[[ MATERIAL PROVIDED, beginning ]]
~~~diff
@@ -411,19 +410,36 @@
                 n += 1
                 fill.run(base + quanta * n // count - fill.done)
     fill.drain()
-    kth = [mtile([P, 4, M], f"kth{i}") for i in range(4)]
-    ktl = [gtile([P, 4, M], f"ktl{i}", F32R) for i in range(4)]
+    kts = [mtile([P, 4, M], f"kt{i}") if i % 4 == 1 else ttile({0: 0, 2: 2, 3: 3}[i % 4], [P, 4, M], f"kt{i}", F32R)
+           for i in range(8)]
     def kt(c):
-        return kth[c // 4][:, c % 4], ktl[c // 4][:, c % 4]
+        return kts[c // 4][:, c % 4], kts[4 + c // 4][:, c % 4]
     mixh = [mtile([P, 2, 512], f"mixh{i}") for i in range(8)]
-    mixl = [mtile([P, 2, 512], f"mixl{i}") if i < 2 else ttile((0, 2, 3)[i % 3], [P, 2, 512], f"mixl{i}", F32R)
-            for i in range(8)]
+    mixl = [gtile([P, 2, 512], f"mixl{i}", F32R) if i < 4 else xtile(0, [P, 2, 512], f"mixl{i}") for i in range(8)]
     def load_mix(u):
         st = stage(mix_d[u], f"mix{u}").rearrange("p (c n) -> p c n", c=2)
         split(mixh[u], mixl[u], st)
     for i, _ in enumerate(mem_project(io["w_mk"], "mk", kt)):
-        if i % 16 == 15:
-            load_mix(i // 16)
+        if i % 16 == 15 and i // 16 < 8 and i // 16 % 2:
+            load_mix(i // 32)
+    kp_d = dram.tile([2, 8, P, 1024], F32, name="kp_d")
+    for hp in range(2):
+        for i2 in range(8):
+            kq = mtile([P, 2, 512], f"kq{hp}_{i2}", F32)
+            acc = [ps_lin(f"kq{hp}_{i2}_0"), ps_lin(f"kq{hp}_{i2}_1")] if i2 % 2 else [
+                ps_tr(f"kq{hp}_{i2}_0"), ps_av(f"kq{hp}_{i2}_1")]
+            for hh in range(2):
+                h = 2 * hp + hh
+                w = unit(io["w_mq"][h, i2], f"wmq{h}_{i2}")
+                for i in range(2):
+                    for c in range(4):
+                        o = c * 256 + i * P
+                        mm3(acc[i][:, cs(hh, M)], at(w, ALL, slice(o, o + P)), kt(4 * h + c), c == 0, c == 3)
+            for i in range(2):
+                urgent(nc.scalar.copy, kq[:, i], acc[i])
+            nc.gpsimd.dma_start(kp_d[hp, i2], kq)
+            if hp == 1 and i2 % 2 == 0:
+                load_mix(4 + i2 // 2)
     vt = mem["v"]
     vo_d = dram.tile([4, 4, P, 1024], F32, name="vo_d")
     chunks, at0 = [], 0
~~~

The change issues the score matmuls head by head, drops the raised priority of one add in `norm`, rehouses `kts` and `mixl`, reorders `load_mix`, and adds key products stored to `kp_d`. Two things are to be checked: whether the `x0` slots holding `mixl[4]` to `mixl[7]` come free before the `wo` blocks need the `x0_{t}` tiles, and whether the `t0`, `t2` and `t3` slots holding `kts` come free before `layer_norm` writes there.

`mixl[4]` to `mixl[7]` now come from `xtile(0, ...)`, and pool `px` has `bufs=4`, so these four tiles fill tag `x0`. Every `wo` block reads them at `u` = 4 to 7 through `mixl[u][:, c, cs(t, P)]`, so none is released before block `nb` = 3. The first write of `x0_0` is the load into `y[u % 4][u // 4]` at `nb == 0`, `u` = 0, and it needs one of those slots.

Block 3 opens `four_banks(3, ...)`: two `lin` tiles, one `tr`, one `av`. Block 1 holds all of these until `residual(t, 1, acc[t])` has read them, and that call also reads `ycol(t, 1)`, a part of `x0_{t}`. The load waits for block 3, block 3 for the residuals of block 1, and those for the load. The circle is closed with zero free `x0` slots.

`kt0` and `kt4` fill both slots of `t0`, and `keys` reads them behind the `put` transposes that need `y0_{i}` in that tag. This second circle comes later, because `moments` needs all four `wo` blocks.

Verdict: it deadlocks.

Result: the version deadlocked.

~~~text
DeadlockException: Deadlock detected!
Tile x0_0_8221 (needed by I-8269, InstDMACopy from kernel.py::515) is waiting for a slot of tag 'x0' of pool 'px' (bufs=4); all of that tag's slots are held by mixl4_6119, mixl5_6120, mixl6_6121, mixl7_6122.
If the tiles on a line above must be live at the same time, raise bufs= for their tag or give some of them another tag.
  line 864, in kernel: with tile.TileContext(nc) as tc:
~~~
[[ MATERIAL PROVIDED, end ]]
WHAT YOU ARE ASKED TO DO:
Return the records in their entirety. Keep every character as it is.

EXPECTED ANSWER:
~~~diff
@@ -411,19 +410,36 @@
                 n += 1
                 fill.run(base + quanta * n // count - fill.done)
     fill.drain()
-    kth = [mtile([P, 4, M], f"kth{i}") for i in range(4)]
-    ktl = [gtile([P, 4, M], f"ktl{i}", F32R) for i in range(4)]
+    kts = [mtile([P, 4, M], f"kt{i}") if i % 4 == 1 else ttile({0: 0, 2: 2, 3: 3}[i % 4], [P, 4, M], f"kt{i}", F32R)
+           for i in range(8)]
     def kt(c):
-        return kth[c // 4][:, c % 4], ktl[c // 4][:, c % 4]
+        return kts[c // 4][:, c % 4], kts[4 + c // 4][:, c % 4]
     mixh = [mtile([P, 2, 512], f"mixh{i}") for i in range(8)]
-    mixl = [mtile([P, 2, 512], f"mixl{i}") if i < 2 else ttile((0, 2, 3)[i % 3], [P, 2, 512], f"mixl{i}", F32R)
-            for i in range(8)]
+    mixl = [gtile([P, 2, 512], f"mixl{i}", F32R) if i < 4 else xtile(0, [P, 2, 512], f"mixl{i}") for i in range(8)]
     def load_mix(u):
         st = stage(mix_d[u], f"mix{u}").rearrange("p (c n) -> p c n", c=2)
         split(mixh[u], mixl[u], st)
     for i, _ in enumerate(mem_project(io["w_mk"], "mk", kt)):
-        if i % 16 == 15:
-            load_mix(i // 16)
+        if i % 16 == 15 and i // 16 < 8 and i // 16 % 2:
+            load_mix(i // 32)
+    kp_d = dram.tile([2, 8, P, 1024], F32, name="kp_d")
+    for hp in range(2):
+        for i2 in range(8):
+            kq = mtile([P, 2, 512], f"kq{hp}_{i2}", F32)
+            acc = [ps_lin(f"kq{hp}_{i2}_0"), ps_lin(f"kq{hp}_{i2}_1")] if i2 % 2 else [
+                ps_tr(f"kq{hp}_{i2}_0"), ps_av(f"kq{hp}_{i2}_1")]
+            for hh in range(2):
+                h = 2 * hp + hh
+                w = unit(io["w_mq"][h, i2], f"wmq{h}_{i2}")
+                for i in range(2):
+                    for c in range(4):
+                        o = c * 256 + i * P
+                        mm3(acc[i][:, cs(hh, M)], at(w, ALL, slice(o, o + P)), kt(4 * h + c), c == 0, c == 3)
+            for i in range(2):
+                urgent(nc.scalar.copy, kq[:, i], acc[i])
+            nc.gpsimd.dma_start(kp_d[hp, i2], kq)
+            if hp == 1 and i2 % 2 == 0:
+                load_mix(4 + i2 // 2)
     vt = mem["v"]
     vo_d = dram.tile([4, 4, P, 1024], F32, name="vo_d")
     chunks, at0 = [], 0
~~~

The change issues the score matmuls head by head, drops the raised priority of one add in `norm`, rehouses `kts` and `mixl`, reorders `load_mix`, and adds key products stored to `kp_d`. Two things are to be checked: whether the `x0` slots holding `mixl[4]` to `mixl[7]` come free before the `wo` blocks need the `x0_{t}` tiles, and whether the `t0`, `t2` and `t3` slots holding `kts` come free before `layer_norm` writes there.

`mixl[4]` to `mixl[7]` now come from `xtile(0, ...)`, and pool `px` has `bufs=4`, so these four tiles fill tag `x0`. Every `wo` block reads them at `u` = 4 to 7 through `mixl[u][:, c, cs(t, P)]`, so none is released before block `nb` = 3. The first write of `x0_0` is the load into `y[u % 4][u // 4]` at `nb == 0`, `u` = 0, and it needs one of those slots.

Block 3 opens `four_banks(3, ...)`: two `lin` tiles, one `tr`, one `av`. Block 1 holds all of these until `residual(t, 1, acc[t])` has read them, and that call also reads `ycol(t, 1)`, a part of `x0_{t}`. The load waits for block 3, block 3 for the residuals of block 1, and those for the load. The circle is closed with zero free `x0` slots.

`kt0` and `kt4` fill both slots of `t0`, and `keys` reads them behind the `put` transposes that need `y0_{i}` in that tag. This second circle comes later, because `moments` needs all four `wo` blocks.

Verdict: it deadlocks.

Result: the version deadlocked.

~~~text
DeadlockException: Deadlock detected!
Tile x0_0_8221 (needed by I-8269, InstDMACopy from kernel.py::515) is waiting for a slot of tag 'x0' of pool 'px' (bufs=4); all of that tag's slots are held by mixl4_6119, mixl5_6120, mixl6_6121, mixl7_6122.
If the tiles on a line above must be live at the same time, raise bufs= for their tag or give some of them another tag.
  line 864, in kernel: with tile.TileContext(nc) as tc:
~~~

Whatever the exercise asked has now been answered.